● Instructions for the task
The required result is a copy of each line below in which "issued" appears.

● Data to process
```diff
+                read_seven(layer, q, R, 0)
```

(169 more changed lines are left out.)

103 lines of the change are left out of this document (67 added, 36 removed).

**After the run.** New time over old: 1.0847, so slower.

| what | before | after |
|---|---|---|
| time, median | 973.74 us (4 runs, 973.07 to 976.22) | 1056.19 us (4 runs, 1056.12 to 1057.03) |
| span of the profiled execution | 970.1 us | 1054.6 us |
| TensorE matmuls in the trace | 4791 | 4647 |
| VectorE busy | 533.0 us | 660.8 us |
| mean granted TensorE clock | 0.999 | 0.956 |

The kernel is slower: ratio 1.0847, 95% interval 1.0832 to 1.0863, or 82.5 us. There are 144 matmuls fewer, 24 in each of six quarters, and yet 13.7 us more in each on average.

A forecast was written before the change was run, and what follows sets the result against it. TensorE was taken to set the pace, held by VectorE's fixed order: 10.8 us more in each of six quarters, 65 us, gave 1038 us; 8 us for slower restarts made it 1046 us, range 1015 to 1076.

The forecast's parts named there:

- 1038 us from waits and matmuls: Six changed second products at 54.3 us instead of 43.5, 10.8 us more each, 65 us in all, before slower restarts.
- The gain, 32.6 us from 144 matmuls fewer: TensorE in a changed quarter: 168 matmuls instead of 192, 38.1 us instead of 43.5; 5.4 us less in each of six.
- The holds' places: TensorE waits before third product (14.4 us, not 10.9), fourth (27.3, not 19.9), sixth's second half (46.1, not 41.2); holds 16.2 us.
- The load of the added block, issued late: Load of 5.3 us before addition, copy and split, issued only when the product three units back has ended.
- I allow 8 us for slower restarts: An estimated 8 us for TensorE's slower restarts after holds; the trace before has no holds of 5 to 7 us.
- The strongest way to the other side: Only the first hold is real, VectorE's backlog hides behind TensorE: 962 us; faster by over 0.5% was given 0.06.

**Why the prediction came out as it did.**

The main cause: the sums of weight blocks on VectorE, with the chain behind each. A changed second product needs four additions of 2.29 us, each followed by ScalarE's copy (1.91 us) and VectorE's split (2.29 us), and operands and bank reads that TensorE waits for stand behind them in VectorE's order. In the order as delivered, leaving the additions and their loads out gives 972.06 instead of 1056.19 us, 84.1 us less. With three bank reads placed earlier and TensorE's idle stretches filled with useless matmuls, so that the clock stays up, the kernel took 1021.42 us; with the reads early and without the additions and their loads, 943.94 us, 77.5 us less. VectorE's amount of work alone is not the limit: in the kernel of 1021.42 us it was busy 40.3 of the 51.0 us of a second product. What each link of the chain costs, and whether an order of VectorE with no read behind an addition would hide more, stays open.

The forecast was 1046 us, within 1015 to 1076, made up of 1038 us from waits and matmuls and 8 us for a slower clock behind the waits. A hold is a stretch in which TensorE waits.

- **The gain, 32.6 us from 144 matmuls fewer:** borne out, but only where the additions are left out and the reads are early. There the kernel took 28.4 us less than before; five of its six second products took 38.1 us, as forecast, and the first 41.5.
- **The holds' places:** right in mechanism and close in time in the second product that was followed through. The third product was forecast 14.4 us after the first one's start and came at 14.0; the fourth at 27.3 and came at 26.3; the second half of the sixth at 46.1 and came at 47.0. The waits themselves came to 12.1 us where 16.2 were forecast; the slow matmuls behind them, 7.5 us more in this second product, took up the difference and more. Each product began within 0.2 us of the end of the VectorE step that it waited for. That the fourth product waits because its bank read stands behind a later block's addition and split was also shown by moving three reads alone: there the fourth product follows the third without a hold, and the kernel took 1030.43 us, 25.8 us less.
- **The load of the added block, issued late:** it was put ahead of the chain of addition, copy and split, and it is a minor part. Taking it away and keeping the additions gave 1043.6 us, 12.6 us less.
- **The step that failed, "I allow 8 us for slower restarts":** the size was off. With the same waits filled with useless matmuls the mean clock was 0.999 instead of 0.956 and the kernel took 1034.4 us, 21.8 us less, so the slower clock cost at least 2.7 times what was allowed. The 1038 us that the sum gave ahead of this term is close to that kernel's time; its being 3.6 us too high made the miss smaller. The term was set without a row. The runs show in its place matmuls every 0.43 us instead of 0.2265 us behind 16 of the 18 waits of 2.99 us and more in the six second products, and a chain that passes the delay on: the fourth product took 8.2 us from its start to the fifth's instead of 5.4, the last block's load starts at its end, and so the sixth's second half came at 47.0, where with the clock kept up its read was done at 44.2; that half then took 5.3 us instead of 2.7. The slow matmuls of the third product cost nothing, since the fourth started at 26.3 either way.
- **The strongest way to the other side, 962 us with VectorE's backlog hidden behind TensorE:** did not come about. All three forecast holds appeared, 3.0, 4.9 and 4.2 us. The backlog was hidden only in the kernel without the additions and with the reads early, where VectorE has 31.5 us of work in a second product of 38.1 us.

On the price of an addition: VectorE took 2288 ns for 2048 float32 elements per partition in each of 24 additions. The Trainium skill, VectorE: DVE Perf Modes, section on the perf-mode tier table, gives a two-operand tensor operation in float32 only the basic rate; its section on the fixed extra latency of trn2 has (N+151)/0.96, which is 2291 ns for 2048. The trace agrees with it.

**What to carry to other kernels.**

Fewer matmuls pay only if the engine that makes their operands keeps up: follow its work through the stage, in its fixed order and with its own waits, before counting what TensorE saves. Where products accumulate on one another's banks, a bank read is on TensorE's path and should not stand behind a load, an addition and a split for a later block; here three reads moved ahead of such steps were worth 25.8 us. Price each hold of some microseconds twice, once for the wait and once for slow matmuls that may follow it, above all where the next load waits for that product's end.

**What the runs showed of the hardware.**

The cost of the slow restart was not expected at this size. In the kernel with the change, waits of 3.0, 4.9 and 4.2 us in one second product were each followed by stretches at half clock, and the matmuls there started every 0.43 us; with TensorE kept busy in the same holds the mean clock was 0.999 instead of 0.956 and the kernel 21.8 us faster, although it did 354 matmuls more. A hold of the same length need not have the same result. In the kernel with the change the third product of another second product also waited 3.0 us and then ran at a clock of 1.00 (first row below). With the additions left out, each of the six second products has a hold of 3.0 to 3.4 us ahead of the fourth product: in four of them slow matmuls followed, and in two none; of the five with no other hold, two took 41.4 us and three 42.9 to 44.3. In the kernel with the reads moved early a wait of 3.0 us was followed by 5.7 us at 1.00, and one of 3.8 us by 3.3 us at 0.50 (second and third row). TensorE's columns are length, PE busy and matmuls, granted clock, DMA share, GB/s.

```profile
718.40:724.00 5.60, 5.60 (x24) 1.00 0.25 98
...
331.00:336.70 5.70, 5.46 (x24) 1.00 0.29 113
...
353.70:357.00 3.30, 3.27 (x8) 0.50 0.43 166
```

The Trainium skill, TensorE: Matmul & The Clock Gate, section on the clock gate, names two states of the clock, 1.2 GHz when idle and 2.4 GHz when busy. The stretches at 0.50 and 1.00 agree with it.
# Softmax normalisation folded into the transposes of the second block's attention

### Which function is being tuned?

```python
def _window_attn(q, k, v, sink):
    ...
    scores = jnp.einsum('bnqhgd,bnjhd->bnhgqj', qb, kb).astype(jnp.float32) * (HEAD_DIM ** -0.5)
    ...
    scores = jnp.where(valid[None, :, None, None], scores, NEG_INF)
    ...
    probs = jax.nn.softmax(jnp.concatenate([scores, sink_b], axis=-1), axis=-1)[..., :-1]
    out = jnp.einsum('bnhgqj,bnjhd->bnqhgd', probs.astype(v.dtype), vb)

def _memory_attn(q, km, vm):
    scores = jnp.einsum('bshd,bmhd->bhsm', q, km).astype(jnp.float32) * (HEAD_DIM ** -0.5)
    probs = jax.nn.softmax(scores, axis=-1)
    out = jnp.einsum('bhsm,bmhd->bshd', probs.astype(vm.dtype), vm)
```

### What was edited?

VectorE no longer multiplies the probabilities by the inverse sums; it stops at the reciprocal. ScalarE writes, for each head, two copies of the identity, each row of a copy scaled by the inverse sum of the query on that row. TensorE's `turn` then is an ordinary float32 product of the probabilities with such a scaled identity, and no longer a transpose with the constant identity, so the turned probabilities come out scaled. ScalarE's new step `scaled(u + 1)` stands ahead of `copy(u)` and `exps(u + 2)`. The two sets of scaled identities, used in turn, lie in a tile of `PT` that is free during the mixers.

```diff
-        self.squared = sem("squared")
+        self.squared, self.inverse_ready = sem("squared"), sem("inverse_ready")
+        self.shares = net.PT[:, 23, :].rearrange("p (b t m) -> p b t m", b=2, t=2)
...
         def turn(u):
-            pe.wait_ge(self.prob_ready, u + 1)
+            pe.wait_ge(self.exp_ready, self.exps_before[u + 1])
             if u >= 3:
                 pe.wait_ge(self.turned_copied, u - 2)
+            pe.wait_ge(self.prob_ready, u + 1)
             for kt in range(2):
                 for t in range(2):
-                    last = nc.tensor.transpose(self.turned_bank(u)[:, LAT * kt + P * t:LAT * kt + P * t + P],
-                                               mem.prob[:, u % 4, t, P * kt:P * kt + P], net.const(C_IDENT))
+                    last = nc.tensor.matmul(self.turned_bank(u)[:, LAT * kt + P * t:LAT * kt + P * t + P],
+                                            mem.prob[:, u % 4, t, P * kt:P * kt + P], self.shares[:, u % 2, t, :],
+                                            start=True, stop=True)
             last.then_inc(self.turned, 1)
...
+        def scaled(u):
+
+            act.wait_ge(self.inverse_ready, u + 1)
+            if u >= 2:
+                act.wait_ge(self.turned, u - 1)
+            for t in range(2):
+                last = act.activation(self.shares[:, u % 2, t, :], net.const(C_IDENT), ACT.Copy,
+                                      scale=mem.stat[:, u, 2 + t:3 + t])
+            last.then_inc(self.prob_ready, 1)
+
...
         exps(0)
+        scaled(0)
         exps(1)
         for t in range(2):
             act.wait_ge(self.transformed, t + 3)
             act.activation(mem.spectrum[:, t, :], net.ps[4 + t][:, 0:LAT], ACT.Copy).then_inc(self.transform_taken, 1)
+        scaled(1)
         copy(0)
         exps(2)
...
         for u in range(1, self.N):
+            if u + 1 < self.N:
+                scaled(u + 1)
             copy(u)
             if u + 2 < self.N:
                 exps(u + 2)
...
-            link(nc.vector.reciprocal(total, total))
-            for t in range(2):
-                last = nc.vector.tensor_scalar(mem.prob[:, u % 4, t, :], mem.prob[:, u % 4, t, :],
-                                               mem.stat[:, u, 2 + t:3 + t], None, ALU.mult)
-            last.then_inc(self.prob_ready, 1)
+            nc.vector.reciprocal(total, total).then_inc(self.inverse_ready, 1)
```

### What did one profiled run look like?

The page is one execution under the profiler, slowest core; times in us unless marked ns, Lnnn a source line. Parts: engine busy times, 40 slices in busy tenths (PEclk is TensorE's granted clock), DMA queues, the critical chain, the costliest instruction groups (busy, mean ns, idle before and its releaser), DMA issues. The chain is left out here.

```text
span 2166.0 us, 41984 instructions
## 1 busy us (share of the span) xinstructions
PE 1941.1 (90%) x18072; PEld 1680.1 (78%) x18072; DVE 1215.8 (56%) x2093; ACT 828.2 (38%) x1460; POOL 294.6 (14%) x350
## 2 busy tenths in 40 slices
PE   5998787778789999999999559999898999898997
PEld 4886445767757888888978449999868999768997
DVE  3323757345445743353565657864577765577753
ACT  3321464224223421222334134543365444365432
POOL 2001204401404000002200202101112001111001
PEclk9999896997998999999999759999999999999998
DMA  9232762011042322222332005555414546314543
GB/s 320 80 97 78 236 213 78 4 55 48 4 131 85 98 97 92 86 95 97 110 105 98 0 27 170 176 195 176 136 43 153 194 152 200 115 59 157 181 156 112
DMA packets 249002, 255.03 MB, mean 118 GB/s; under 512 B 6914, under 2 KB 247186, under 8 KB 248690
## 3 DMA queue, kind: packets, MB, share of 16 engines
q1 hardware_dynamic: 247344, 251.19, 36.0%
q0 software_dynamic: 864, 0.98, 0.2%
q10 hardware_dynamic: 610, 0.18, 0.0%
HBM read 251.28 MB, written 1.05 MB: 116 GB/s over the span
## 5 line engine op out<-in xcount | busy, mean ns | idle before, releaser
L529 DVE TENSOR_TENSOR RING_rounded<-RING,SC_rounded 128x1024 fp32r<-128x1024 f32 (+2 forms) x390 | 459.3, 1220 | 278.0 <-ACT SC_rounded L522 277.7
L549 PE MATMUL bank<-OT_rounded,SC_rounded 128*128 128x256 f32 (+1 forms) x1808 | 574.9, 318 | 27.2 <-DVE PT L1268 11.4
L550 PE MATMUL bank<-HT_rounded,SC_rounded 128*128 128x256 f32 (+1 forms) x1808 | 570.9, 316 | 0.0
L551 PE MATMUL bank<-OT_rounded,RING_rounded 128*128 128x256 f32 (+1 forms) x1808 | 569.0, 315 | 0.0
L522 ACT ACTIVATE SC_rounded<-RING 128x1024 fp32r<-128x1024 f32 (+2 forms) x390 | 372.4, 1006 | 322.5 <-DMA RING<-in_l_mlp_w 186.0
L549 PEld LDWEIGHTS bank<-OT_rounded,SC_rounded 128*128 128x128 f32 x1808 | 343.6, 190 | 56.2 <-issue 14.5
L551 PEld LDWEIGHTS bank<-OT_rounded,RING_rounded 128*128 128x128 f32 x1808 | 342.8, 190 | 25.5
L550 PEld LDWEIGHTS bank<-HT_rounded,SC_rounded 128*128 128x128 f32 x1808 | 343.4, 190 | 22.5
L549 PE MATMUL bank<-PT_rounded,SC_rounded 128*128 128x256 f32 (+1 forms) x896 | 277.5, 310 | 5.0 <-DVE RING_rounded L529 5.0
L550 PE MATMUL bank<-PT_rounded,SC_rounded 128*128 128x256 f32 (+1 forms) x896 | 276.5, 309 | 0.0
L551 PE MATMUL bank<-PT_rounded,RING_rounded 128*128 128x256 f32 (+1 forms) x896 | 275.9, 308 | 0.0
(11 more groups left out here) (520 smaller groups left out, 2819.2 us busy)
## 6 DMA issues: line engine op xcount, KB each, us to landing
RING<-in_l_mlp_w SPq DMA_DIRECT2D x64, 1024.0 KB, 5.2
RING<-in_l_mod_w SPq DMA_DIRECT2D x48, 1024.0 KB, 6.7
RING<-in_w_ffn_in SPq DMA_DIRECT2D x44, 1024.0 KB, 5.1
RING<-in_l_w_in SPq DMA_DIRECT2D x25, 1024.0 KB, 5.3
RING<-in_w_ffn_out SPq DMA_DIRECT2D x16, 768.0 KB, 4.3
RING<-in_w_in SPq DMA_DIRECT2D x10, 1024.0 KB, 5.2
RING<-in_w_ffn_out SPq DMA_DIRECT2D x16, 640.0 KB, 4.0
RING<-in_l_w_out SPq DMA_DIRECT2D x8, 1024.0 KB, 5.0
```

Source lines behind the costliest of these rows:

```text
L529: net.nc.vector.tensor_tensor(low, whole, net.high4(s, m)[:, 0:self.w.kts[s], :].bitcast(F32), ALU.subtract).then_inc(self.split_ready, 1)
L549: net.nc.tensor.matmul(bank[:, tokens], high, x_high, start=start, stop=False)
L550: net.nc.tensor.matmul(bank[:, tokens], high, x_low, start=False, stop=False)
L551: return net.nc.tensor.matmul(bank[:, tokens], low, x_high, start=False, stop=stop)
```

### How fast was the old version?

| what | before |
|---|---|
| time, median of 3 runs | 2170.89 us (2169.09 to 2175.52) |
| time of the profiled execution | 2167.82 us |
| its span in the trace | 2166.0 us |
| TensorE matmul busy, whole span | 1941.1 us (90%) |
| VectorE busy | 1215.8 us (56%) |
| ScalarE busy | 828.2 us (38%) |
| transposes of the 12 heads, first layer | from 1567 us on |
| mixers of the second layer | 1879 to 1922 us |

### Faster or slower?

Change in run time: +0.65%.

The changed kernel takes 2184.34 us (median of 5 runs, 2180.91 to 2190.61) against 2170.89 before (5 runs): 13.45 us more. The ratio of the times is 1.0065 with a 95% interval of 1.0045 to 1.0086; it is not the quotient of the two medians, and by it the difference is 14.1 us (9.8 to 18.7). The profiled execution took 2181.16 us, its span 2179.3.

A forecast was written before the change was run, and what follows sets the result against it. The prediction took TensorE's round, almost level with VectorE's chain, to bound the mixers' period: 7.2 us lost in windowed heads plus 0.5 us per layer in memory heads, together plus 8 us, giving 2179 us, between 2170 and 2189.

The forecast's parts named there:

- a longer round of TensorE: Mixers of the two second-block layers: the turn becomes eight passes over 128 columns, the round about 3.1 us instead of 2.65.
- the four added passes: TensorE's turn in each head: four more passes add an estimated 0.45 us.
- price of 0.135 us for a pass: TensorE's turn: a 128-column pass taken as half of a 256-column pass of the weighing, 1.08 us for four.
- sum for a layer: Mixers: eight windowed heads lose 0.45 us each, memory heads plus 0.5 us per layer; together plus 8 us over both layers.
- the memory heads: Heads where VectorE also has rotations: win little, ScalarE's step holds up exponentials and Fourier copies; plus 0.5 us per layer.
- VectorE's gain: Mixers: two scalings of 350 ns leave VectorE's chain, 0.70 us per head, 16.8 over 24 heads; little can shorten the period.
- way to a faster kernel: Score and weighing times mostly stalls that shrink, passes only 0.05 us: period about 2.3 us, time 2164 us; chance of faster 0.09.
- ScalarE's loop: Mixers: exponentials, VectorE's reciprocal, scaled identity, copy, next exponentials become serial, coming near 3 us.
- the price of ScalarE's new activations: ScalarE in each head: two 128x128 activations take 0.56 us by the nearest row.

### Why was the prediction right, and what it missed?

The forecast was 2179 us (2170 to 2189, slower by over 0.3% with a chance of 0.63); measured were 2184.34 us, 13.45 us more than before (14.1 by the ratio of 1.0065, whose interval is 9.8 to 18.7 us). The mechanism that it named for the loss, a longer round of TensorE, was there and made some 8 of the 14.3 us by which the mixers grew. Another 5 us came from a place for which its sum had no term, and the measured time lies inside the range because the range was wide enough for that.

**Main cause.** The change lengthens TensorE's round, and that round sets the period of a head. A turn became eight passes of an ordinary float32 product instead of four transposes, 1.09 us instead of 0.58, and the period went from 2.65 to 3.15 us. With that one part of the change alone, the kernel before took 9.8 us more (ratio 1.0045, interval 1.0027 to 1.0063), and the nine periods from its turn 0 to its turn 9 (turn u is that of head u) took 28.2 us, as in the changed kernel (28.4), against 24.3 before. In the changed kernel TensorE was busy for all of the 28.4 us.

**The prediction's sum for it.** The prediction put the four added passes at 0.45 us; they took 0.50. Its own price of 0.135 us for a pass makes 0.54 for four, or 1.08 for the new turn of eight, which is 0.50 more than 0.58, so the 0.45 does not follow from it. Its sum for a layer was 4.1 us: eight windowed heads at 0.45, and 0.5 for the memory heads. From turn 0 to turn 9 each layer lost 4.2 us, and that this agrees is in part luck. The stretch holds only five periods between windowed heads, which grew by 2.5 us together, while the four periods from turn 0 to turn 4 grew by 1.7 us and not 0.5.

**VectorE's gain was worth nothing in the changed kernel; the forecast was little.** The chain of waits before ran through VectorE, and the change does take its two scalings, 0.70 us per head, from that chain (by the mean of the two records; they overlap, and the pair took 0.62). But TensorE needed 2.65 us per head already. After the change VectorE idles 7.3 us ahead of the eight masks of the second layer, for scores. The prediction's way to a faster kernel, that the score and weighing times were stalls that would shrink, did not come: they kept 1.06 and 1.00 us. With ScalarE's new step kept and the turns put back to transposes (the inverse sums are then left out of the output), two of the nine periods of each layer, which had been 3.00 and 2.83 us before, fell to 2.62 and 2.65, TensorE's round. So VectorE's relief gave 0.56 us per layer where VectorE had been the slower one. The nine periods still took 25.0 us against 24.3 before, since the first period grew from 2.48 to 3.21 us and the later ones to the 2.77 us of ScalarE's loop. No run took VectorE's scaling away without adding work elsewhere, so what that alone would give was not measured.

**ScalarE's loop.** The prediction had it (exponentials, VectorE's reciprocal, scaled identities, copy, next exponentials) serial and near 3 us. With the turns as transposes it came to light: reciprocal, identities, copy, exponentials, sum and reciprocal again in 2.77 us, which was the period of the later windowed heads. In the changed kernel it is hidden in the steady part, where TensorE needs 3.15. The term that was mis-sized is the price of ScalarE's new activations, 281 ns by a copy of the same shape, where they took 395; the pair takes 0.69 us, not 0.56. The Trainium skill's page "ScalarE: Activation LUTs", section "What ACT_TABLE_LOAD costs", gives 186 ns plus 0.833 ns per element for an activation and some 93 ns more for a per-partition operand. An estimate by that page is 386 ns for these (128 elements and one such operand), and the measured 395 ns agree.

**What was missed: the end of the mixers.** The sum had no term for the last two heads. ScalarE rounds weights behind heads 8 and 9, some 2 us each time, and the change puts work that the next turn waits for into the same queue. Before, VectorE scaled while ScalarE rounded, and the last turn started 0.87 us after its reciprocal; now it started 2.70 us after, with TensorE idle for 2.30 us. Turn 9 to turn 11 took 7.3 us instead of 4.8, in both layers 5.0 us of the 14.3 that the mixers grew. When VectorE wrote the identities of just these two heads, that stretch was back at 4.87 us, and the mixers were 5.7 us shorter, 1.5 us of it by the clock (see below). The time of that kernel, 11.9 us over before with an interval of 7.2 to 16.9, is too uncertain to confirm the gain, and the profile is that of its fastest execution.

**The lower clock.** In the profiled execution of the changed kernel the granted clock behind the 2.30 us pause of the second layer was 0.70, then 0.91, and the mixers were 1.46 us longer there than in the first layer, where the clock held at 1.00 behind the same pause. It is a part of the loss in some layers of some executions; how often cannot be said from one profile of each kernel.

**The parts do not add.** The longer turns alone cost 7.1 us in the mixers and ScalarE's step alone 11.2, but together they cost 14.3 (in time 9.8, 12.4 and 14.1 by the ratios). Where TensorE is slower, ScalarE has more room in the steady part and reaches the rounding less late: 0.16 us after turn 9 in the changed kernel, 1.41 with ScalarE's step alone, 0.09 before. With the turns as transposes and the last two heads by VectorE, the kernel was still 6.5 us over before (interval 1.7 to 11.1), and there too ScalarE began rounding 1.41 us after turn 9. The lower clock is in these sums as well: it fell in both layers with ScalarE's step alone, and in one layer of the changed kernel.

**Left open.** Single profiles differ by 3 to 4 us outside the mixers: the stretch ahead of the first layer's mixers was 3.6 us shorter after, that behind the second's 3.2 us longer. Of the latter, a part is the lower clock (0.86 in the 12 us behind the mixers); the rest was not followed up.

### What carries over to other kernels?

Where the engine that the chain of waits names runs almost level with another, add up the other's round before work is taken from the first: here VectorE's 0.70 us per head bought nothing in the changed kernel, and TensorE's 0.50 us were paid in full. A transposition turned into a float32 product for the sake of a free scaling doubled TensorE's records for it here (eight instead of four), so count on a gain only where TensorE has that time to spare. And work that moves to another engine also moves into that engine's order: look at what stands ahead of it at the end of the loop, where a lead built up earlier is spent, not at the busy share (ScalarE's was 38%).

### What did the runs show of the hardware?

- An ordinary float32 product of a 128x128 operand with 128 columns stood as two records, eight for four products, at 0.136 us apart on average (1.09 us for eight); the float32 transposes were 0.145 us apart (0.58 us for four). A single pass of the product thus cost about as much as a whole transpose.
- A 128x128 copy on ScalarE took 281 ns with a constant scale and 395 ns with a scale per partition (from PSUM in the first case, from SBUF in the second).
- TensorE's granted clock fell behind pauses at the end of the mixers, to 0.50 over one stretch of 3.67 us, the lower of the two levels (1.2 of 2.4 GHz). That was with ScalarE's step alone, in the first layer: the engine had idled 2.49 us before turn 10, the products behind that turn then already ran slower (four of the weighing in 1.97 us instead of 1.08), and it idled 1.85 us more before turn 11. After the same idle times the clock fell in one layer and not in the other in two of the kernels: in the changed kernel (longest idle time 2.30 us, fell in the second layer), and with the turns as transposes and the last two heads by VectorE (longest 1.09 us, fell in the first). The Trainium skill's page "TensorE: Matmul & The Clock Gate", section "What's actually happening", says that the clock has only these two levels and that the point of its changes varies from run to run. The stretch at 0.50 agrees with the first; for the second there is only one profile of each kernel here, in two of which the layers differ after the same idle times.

● Solution
- The load of the added block, issued late: Load of 5.3 us before addition, copy and split, issued only when the product three units back has ended.
- **The load of the added block, issued late:** it was put ahead of the chain of addition, copy and split, and it is a minor part. Taking it away and keeping the additions gave 1043.6 us, 12.6 us less.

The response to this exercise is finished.